EXERCISE GOAL:
Using the records below, repeat exactly the lines from the one holding "u = jax.nn.gelu(u, approximate=False)" through the one holding "x = x + jnp.einsum('bsf,fd->bsd', z", both ends included, and no others.

MATERIAL PROVIDED:
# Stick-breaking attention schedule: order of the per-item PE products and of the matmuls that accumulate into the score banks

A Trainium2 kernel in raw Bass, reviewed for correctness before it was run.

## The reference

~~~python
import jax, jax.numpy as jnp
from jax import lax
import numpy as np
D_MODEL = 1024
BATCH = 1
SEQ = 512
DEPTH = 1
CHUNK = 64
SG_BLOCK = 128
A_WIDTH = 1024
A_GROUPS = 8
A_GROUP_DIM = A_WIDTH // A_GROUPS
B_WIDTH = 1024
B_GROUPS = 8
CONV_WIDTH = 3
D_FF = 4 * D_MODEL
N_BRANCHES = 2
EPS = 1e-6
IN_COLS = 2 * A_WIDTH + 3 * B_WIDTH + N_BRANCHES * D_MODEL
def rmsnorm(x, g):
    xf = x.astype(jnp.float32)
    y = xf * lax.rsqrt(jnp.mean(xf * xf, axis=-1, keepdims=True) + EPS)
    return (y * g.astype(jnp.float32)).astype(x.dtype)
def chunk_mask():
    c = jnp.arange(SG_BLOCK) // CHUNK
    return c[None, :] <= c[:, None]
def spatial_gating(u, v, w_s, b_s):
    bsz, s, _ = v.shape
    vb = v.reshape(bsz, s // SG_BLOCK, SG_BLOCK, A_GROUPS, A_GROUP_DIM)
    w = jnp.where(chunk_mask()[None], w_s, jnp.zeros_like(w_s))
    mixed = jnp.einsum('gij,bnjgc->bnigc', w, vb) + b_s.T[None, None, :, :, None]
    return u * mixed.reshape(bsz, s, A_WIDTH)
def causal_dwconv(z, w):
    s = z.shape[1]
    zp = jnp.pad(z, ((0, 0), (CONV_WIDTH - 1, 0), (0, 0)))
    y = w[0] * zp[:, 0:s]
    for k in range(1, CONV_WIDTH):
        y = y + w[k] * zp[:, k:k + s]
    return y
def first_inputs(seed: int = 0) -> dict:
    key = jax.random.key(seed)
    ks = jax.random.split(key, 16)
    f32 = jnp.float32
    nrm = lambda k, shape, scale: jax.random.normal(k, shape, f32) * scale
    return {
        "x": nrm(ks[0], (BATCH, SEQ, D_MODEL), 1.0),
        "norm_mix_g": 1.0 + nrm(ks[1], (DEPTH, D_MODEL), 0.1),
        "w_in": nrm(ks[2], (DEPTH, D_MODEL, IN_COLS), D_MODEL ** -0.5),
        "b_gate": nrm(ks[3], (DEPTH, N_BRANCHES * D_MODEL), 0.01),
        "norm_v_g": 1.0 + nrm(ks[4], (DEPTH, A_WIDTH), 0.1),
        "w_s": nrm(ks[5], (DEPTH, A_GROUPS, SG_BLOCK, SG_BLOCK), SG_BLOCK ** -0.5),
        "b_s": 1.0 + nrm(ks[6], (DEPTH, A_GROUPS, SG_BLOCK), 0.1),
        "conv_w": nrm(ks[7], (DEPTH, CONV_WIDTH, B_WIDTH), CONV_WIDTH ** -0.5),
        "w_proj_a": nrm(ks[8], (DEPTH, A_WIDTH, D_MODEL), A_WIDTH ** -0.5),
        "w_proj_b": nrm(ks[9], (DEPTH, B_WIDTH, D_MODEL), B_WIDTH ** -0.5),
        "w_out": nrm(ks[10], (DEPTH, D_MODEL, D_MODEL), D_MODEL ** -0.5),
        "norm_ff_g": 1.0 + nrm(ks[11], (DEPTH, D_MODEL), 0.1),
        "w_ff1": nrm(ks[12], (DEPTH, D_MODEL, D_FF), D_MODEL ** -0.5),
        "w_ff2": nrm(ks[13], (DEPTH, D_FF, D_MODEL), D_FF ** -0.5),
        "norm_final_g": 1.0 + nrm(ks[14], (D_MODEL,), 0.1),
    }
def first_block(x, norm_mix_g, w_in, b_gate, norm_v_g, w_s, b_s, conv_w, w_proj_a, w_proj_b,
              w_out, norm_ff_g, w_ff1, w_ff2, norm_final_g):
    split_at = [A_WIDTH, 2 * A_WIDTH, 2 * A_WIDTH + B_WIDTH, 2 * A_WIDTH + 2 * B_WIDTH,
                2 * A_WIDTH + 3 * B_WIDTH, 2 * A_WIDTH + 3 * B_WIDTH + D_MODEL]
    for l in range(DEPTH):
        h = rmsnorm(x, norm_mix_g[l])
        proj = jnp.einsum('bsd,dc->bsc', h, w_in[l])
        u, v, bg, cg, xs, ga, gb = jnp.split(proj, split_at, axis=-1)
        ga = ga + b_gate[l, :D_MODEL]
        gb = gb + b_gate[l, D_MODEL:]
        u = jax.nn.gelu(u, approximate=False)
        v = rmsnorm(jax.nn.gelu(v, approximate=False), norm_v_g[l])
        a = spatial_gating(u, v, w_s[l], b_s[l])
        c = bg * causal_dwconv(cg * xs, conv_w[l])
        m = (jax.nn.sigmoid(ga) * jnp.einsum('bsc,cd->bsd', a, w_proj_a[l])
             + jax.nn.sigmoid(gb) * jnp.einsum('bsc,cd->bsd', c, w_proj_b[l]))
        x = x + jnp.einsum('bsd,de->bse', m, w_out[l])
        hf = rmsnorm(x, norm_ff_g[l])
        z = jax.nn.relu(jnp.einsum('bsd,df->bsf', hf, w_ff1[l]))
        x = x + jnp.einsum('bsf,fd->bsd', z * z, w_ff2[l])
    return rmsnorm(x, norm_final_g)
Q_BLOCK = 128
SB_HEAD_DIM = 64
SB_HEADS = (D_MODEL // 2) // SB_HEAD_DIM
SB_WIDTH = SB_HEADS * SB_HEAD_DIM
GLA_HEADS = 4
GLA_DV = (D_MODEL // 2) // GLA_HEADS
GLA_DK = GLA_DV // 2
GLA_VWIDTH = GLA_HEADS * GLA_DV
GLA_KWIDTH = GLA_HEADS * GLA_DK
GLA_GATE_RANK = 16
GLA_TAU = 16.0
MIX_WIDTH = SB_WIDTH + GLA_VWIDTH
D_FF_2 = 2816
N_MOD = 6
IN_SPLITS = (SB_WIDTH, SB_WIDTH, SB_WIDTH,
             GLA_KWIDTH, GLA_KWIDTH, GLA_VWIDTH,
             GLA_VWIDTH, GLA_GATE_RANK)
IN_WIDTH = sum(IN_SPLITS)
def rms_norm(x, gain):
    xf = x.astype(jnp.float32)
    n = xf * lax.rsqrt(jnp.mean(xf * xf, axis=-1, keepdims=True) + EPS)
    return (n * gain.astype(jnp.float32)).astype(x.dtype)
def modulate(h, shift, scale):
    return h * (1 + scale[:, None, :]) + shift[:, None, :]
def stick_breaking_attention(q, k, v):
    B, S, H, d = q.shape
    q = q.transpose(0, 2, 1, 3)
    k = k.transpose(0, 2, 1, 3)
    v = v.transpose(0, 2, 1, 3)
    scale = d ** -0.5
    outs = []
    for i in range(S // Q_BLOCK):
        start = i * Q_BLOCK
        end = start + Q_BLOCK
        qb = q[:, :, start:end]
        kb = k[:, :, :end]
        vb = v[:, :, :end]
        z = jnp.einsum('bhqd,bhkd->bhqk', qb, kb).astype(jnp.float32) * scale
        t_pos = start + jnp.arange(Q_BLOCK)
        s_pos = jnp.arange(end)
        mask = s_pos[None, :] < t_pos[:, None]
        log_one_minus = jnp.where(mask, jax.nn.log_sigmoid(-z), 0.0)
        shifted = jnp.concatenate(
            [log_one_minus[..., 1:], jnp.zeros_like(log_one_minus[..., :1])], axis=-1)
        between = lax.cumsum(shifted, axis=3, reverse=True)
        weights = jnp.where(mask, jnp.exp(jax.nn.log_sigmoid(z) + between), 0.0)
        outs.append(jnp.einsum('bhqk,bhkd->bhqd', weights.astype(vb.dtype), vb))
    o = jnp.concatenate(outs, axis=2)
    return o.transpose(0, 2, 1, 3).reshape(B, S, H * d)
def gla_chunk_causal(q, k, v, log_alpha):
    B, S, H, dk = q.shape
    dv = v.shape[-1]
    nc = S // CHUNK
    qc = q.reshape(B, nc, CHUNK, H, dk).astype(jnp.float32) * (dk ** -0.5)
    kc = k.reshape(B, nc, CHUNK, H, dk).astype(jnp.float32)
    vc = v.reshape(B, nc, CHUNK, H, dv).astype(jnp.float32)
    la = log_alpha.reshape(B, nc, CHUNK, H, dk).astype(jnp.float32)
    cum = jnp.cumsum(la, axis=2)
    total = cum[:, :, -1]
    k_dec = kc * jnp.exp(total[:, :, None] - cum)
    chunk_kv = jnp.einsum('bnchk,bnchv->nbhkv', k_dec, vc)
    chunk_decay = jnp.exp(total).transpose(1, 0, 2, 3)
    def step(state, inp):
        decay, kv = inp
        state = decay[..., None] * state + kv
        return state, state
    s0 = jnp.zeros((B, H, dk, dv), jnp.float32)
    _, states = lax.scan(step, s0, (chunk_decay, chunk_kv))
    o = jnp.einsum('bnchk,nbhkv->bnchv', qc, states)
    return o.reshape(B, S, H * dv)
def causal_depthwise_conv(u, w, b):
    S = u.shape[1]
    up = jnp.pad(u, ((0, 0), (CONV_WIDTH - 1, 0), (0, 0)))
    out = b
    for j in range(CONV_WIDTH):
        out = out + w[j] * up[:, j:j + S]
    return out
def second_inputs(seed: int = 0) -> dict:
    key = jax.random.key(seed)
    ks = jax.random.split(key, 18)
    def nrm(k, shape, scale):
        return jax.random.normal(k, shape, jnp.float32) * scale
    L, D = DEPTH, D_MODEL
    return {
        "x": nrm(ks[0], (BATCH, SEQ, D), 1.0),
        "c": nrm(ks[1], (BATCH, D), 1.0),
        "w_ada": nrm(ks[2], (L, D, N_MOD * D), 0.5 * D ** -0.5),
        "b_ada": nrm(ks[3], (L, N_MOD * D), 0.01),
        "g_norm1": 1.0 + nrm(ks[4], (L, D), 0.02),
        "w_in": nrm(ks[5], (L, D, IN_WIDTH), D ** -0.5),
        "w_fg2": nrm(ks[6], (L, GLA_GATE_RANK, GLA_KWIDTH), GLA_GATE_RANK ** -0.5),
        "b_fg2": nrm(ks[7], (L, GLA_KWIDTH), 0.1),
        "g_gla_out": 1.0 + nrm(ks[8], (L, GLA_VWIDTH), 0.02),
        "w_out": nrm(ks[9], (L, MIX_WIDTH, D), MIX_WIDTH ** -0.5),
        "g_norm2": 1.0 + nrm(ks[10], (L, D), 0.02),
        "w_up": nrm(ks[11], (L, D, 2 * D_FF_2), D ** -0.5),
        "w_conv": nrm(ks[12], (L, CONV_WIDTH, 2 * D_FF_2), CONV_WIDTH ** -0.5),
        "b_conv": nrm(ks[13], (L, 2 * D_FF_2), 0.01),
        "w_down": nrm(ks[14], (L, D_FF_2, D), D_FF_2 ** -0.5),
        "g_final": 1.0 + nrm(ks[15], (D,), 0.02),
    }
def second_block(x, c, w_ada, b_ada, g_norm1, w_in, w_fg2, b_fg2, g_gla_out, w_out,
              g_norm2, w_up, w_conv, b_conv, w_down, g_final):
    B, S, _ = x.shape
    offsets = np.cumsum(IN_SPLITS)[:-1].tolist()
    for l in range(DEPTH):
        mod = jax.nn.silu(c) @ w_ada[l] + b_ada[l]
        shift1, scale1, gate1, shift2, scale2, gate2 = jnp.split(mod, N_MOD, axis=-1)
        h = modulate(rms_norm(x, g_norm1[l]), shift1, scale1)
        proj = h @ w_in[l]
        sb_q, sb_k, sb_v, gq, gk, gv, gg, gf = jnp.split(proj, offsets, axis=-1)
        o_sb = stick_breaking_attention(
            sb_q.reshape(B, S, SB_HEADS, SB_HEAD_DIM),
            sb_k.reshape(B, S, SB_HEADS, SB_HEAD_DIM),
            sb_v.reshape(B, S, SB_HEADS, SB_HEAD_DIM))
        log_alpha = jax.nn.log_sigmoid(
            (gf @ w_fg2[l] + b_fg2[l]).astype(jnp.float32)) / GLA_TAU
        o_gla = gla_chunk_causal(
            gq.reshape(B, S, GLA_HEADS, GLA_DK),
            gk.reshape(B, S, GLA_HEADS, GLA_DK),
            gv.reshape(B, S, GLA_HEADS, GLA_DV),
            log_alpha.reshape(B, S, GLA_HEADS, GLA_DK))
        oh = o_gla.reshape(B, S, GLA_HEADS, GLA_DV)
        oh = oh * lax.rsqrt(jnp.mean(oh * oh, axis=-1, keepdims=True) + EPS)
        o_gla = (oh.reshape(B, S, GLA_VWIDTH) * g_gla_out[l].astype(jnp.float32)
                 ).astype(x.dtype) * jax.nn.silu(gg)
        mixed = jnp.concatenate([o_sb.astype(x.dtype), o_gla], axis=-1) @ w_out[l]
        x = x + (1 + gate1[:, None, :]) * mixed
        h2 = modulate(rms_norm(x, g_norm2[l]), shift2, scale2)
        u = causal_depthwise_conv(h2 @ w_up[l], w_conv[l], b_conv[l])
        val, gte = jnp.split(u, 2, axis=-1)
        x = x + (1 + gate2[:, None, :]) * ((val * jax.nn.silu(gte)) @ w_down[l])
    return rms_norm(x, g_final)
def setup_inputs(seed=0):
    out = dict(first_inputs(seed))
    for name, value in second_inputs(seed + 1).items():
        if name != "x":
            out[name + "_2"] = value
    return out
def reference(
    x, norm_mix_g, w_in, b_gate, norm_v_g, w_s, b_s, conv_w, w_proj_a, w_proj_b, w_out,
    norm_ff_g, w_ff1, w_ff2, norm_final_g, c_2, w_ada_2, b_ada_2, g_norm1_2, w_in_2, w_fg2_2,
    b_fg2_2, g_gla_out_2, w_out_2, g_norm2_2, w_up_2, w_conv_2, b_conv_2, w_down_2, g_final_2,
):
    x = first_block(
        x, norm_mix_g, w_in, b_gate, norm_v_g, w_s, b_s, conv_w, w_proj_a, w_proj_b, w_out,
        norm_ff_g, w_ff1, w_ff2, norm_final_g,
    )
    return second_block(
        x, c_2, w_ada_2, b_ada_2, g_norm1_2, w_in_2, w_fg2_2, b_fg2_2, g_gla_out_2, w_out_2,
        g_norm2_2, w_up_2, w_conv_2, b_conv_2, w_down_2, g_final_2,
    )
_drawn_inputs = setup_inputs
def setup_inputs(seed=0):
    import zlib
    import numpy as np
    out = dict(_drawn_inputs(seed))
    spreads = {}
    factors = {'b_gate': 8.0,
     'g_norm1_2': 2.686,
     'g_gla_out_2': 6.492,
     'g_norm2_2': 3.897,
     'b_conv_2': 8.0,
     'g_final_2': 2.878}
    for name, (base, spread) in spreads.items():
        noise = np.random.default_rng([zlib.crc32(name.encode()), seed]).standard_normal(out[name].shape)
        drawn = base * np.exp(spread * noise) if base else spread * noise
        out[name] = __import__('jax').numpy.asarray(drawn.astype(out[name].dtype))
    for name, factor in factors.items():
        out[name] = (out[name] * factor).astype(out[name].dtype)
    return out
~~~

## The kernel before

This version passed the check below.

WRITTEN SOLUTION:
        u = jax.nn.gelu(u, approximate=False)
        v = rmsnorm(jax.nn.gelu(v, approximate=False), norm_v_g[l])
        a = spatial_gating(u, v, w_s[l], b_s[l])
        c = bg * causal_dwconv(cg * xs, conv_w[l])
        m = (jax.nn.sigmoid(ga) * jnp.einsum('bsc,cd->bsd', a, w_proj_a[l])
             + jax.nn.sigmoid(gb) * jnp.einsum('bsc,cd->bsd', c, w_proj_b[l]))
        x = x + jnp.einsum('bsd,de->bse', m, w_out[l])
        hf = rmsnorm(x, norm_ff_g[l])
        z = jax.nn.relu(jnp.einsum('bsd,df->bsf', hf, w_ff1[l]))
        x = x + jnp.einsum('bsf,fd->bsd', z * z, w_ff2[l])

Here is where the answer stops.